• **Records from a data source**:
+++++

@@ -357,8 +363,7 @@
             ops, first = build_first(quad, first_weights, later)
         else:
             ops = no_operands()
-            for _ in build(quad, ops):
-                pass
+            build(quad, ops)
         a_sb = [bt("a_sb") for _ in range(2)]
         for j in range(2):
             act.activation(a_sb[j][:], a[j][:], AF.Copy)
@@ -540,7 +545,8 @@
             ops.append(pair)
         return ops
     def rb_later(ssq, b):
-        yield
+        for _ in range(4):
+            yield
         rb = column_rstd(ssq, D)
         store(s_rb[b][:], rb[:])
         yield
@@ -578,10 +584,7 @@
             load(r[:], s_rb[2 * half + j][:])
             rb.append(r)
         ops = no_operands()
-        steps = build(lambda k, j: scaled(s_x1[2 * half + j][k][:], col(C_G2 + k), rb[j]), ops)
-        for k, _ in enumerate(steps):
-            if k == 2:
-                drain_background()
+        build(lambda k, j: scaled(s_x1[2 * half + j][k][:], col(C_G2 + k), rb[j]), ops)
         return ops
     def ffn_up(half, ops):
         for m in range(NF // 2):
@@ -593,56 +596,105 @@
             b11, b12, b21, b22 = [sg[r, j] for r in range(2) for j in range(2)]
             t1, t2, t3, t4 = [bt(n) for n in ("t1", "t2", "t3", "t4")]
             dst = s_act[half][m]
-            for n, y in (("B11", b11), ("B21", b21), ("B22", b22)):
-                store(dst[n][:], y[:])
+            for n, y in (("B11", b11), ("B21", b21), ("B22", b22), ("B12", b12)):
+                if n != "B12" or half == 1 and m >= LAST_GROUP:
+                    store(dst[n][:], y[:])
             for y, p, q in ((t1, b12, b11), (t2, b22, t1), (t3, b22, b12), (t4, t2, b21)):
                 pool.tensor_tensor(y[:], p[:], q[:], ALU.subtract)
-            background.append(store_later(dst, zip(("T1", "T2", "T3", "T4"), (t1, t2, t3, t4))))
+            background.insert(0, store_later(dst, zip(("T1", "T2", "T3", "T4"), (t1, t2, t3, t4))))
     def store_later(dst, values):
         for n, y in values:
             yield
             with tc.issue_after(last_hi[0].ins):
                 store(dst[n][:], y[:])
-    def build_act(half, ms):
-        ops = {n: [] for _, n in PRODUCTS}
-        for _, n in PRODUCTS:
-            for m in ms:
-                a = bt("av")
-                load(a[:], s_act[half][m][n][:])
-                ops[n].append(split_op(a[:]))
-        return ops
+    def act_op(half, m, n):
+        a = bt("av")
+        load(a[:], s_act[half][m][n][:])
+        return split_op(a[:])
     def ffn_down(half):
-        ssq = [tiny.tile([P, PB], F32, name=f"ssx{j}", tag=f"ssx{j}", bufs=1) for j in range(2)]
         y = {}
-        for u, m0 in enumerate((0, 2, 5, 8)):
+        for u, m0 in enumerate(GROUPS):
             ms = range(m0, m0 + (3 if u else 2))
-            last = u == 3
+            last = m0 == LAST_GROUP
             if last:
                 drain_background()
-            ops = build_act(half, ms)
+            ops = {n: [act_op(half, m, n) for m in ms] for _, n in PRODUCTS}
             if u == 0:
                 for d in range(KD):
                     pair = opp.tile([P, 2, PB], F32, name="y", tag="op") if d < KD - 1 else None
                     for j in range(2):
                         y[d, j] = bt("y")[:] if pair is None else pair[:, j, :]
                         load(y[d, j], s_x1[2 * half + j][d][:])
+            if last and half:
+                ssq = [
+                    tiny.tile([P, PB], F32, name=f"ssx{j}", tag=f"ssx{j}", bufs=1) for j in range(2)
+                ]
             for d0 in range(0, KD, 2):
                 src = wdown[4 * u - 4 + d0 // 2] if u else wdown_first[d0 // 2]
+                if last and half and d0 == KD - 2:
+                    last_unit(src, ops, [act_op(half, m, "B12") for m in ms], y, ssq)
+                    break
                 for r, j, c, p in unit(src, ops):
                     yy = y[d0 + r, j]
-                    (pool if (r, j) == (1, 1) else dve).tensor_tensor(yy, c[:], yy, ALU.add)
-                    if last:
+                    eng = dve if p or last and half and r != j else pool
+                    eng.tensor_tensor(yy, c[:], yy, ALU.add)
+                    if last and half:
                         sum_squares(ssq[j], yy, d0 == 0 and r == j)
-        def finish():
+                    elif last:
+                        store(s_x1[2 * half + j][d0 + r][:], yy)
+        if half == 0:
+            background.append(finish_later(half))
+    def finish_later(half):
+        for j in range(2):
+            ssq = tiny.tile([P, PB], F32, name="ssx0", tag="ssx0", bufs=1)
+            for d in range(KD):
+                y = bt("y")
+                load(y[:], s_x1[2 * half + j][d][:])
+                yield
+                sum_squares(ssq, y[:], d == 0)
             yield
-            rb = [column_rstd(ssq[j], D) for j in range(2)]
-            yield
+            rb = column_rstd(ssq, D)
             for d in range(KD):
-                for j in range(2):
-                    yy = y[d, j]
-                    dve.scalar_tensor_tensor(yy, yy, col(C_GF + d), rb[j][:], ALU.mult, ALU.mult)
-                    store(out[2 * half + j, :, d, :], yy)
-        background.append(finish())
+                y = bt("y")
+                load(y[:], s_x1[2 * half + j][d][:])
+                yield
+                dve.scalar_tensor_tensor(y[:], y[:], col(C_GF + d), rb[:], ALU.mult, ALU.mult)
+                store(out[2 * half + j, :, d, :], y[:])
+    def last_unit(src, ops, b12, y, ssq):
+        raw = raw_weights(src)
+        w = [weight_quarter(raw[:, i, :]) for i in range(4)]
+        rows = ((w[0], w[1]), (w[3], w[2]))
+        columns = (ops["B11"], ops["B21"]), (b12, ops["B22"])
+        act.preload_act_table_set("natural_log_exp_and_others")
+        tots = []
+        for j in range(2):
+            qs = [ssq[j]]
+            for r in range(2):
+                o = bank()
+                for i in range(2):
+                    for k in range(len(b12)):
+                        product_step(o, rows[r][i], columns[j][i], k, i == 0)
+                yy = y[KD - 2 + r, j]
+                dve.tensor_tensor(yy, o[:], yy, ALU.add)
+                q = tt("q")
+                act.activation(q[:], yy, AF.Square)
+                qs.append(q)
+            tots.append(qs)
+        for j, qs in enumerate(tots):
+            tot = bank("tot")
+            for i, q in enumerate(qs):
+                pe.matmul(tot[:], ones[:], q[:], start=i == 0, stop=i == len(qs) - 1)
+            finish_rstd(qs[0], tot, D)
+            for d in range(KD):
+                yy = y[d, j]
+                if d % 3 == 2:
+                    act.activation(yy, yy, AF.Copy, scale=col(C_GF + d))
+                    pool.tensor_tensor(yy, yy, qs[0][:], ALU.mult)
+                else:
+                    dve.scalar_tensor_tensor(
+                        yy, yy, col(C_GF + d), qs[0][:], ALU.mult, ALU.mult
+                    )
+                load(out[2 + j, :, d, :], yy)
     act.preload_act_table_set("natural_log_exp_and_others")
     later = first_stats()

+++++

• **BRIEF**:
Reproduce every entry above exactly as it was written.

• **RESPONSE FOR THIS EXERCISE**:
@@ -357,8 +363,7 @@
             ops, first = build_first(quad, first_weights, later)
         else:
             ops = no_operands()
-            for _ in build(quad, ops):
-                pass
+            build(quad, ops)
         a_sb = [bt("a_sb") for _ in range(2)]
         for j in range(2):
             act.activation(a_sb[j][:], a[j][:], AF.Copy)
@@ -540,7 +545,8 @@
             ops.append(pair)
         return ops
     def rb_later(ssq, b):
-        yield
+        for _ in range(4):
+            yield
         rb = column_rstd(ssq, D)
         store(s_rb[b][:], rb[:])
         yield
@@ -578,10 +584,7 @@
             load(r[:], s_rb[2 * half + j][:])
             rb.append(r)
         ops = no_operands()
-        steps = build(lambda k, j: scaled(s_x1[2 * half + j][k][:], col(C_G2 + k), rb[j]), ops)
-        for k, _ in enumerate(steps):
-            if k == 2:
-                drain_background()
+        build(lambda k, j: scaled(s_x1[2 * half + j][k][:], col(C_G2 + k), rb[j]), ops)
         return ops
     def ffn_up(half, ops):
         for m in range(NF // 2):
@@ -593,56 +596,105 @@
             b11, b12, b21, b22 = [sg[r, j] for r in range(2) for j in range(2)]
             t1, t2, t3, t4 = [bt(n) for n in ("t1", "t2", "t3", "t4")]
             dst = s_act[half][m]
-            for n, y in (("B11", b11), ("B21", b21), ("B22", b22)):
-                store(dst[n][:], y[:])
+            for n, y in (("B11", b11), ("B21", b21), ("B22", b22), ("B12", b12)):
+                if n != "B12" or half == 1 and m >= LAST_GROUP:
+                    store(dst[n][:], y[:])
             for y, p, q in ((t1, b12, b11), (t2, b22, t1), (t3, b22, b12), (t4, t2, b21)):
                 pool.tensor_tensor(y[:], p[:], q[:], ALU.subtract)
-            background.append(store_later(dst, zip(("T1", "T2", "T3", "T4"), (t1, t2, t3, t4))))
+            background.insert(0, store_later(dst, zip(("T1", "T2", "T3", "T4"), (t1, t2, t3, t4))))
     def store_later(dst, values):
         for n, y in values:
             yield
             with tc.issue_after(last_hi[0].ins):
                 store(dst[n][:], y[:])
-    def build_act(half, ms):
-        ops = {n: [] for _, n in PRODUCTS}
-        for _, n in PRODUCTS:
-            for m in ms:
-                a = bt("av")
-                load(a[:], s_act[half][m][n][:])
-                ops[n].append(split_op(a[:]))
-        return ops
+    def act_op(half, m, n):
+        a = bt("av")
+        load(a[:], s_act[half][m][n][:])
+        return split_op(a[:])
     def ffn_down(half):
-        ssq = [tiny.tile([P, PB], F32, name=f"ssx{j}", tag=f"ssx{j}", bufs=1) for j in range(2)]
         y = {}
-        for u, m0 in enumerate((0, 2, 5, 8)):
+        for u, m0 in enumerate(GROUPS):
             ms = range(m0, m0 + (3 if u else 2))
-            last = u == 3
+            last = m0 == LAST_GROUP
             if last:
                 drain_background()
-            ops = build_act(half, ms)
+            ops = {n: [act_op(half, m, n) for m in ms] for _, n in PRODUCTS}
             if u == 0:
                 for d in range(KD):
                     pair = opp.tile([P, 2, PB], F32, name="y", tag="op") if d < KD - 1 else None
                     for j in range(2):
                         y[d, j] = bt("y")[:] if pair is None else pair[:, j, :]
                         load(y[d, j], s_x1[2 * half + j][d][:])
+            if last and half:
+                ssq = [
+                    tiny.tile([P, PB], F32, name=f"ssx{j}", tag=f"ssx{j}", bufs=1) for j in range(2)
+                ]
             for d0 in range(0, KD, 2):
                 src = wdown[4 * u - 4 + d0 // 2] if u else wdown_first[d0 // 2]
+                if last and half and d0 == KD - 2:
+                    last_unit(src, ops, [act_op(half, m, "B12") for m in ms], y, ssq)
+                    break
                 for r, j, c, p in unit(src, ops):
                     yy = y[d0 + r, j]
-                    (pool if (r, j) == (1, 1) else dve).tensor_tensor(yy, c[:], yy, ALU.add)
-                    if last:
+                    eng = dve if p or last and half and r != j else pool
+                    eng.tensor_tensor(yy, c[:], yy, ALU.add)
+                    if last and half:
                         sum_squares(ssq[j], yy, d0 == 0 and r == j)
-        def finish():
+                    elif last:
+                        store(s_x1[2 * half + j][d0 + r][:], yy)
+        if half == 0:
+            background.append(finish_later(half))
+    def finish_later(half):
+        for j in range(2):
+            ssq = tiny.tile([P, PB], F32, name="ssx0", tag="ssx0", bufs=1)
+            for d in range(KD):
+                y = bt("y")
+                load(y[:], s_x1[2 * half + j][d][:])
+                yield
+                sum_squares(ssq, y[:], d == 0)
             yield
-            rb = [column_rstd(ssq[j], D) for j in range(2)]
-            yield
+            rb = column_rstd(ssq, D)
             for d in range(KD):
-                for j in range(2):
-                    yy = y[d, j]
-                    dve.scalar_tensor_tensor(yy, yy, col(C_GF + d), rb[j][:], ALU.mult, ALU.mult)
-                    store(out[2 * half + j, :, d, :], yy)
-        background.append(finish())
+                y = bt("y")
+                load(y[:], s_x1[2 * half + j][d][:])
+                yield
+                dve.scalar_tensor_tensor(y[:], y[:], col(C_GF + d), rb[:], ALU.mult, ALU.mult)
+                store(out[2 * half + j, :, d, :], y[:])
+    def last_unit(src, ops, b12, y, ssq):
+        raw = raw_weights(src)
+        w = [weight_quarter(raw[:, i, :]) for i in range(4)]
+        rows = ((w[0], w[1]), (w[3], w[2]))
+        columns = (ops["B11"], ops["B21"]), (b12, ops["B22"])
+        act.preload_act_table_set("natural_log_exp_and_others")
+        tots = []
+        for j in range(2):
+            qs = [ssq[j]]
+            for r in range(2):
+                o = bank()
+                for i in range(2):
+                    for k in range(len(b12)):
+                        product_step(o, rows[r][i], columns[j][i], k, i == 0)
+                yy = y[KD - 2 + r, j]
+                dve.tensor_tensor(yy, o[:], yy, ALU.add)
+                q = tt("q")
+                act.activation(q[:], yy, AF.Square)
+                qs.append(q)
+            tots.append(qs)
+        for j, qs in enumerate(tots):
+            tot = bank("tot")
+            for i, q in enumerate(qs):
+                pe.matmul(tot[:], ones[:], q[:], start=i == 0, stop=i == len(qs) - 1)
+            finish_rstd(qs[0], tot, D)
+            for d in range(KD):
+                yy = y[d, j]
+                if d % 3 == 2:
+                    act.activation(yy, yy, AF.Copy, scale=col(C_GF + d))
+                    pool.tensor_tensor(yy, yy, qs[0][:], ALU.mult)
+                else:
+                    dve.scalar_tensor_tensor(
+                        yy, yy, col(C_GF + d), qs[0][:], ALU.mult, ALU.mult
+                    )
+                load(out[2 + j, :, d, :], yy)
     act.preload_act_table_set("natural_log_exp_and_others")
     later = first_stats()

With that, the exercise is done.